◆ The records
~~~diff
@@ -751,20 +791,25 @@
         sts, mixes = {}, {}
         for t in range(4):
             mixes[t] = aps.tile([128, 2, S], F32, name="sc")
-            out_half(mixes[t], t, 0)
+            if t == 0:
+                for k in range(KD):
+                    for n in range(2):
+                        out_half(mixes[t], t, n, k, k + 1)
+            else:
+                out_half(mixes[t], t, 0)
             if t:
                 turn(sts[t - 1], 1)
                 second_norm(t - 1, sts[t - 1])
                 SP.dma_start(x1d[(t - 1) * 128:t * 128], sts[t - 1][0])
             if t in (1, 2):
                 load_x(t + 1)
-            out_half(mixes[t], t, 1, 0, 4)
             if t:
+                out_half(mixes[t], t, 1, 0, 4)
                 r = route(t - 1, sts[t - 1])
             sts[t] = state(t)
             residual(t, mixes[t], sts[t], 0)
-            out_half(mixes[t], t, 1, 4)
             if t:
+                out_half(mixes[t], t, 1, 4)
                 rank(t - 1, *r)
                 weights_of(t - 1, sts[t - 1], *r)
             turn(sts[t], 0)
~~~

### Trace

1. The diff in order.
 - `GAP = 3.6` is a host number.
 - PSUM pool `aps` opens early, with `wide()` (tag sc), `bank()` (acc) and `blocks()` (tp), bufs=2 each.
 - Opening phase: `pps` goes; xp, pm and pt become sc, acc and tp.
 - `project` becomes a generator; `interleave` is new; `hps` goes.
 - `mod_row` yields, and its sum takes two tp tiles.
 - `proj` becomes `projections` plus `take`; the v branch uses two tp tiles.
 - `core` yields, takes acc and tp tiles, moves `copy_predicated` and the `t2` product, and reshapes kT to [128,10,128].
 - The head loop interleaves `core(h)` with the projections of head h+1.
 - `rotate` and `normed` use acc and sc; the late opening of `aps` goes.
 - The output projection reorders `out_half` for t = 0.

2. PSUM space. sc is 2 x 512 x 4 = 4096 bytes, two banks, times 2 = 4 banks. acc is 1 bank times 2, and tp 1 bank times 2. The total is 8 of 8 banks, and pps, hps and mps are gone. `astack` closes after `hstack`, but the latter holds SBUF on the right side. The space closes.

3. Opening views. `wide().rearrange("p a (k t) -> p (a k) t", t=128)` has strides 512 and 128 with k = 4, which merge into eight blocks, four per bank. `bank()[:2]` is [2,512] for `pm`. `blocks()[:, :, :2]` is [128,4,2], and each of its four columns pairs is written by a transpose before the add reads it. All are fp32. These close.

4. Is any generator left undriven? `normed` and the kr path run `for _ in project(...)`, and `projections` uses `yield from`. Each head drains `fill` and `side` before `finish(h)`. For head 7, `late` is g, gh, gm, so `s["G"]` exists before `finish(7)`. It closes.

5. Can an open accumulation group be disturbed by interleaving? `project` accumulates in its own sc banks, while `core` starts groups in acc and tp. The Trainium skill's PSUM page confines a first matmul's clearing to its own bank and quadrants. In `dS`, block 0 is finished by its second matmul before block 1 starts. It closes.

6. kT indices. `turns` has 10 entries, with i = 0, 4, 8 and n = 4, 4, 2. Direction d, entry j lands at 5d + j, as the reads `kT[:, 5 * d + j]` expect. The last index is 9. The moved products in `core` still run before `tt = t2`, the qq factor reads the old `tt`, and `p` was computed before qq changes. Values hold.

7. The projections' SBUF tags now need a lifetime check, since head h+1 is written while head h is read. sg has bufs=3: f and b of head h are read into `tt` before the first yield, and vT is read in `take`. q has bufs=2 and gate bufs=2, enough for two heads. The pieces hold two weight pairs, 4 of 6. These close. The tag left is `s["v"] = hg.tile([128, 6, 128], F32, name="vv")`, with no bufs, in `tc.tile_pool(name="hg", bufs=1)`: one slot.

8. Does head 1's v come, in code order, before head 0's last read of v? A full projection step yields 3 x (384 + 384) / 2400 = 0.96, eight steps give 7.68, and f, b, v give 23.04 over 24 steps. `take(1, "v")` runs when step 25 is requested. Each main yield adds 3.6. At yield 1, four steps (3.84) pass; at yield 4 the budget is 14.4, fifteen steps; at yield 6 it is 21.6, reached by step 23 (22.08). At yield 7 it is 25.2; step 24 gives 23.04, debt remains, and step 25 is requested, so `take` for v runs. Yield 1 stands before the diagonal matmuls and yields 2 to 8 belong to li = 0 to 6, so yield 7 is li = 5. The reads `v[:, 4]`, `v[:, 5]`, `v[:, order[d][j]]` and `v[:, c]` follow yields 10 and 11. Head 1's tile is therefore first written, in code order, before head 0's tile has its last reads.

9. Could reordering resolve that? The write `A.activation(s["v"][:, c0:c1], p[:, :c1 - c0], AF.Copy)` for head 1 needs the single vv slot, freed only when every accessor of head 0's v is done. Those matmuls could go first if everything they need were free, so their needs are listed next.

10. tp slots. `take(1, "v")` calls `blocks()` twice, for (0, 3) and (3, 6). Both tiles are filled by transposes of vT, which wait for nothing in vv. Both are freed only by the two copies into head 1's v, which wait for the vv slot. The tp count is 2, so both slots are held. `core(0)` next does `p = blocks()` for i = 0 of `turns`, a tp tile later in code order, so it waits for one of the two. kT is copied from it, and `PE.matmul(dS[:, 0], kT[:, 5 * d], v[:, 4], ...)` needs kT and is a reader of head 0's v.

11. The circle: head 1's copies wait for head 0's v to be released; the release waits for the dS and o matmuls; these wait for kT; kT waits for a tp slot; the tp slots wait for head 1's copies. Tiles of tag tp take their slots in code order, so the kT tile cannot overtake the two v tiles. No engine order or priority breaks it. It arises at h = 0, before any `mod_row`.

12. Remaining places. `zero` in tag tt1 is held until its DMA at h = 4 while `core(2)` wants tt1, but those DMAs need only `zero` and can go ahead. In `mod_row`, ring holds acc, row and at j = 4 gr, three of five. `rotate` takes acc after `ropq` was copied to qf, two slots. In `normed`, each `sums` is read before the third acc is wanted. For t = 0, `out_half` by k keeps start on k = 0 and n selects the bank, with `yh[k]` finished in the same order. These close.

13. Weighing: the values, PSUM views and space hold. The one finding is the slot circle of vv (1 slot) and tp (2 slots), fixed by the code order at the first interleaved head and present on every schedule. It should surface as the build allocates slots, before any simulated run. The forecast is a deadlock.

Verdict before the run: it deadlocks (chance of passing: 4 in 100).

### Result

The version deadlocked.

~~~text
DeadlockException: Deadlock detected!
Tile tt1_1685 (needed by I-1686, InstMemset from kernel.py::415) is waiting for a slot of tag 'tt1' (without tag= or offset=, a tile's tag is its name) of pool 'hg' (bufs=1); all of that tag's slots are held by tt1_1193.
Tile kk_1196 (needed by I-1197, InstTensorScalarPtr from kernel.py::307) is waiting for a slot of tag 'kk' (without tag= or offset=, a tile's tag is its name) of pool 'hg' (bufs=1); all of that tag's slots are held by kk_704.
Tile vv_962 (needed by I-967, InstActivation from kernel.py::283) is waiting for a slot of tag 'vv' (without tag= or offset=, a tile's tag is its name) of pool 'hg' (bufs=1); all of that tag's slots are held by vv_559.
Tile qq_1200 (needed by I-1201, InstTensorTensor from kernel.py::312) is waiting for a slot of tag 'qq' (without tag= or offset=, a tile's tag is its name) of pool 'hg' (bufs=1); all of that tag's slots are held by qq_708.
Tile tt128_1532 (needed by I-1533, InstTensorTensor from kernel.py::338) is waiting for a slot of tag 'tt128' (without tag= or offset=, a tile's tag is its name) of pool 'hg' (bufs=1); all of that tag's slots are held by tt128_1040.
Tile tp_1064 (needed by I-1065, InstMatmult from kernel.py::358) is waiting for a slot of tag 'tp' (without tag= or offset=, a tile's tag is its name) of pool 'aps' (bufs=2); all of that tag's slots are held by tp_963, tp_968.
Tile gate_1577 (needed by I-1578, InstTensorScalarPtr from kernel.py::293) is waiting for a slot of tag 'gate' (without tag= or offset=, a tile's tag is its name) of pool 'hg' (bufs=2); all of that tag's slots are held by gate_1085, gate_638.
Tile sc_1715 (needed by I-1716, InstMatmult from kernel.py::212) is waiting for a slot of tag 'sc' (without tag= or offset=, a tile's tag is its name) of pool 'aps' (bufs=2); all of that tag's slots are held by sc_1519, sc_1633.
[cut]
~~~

◆ What to produce
Search the material for the word "side" and copy each line where it occurs.

◆ Written reply
2. PSUM space. sc is 2 x 512 x 4 = 4096 bytes, two banks, times 2 = 4 banks. acc is 1 bank times 2, and tp 1 bank times 2. The total is 8 of 8 banks, and pps, hps and mps are gone. `astack` closes after `hstack`, but the latter holds SBUF on the right side. The space closes.
4. Is any generator left undriven? `normed` and the kr path run `for _ in project(...)`, and `projections` uses `yield from`. Each head drains `fill` and `side` before `finish(h)`. For head 7, `late` is g, gh, gm, so `s["G"]` exists before `finish(7)`. It closes.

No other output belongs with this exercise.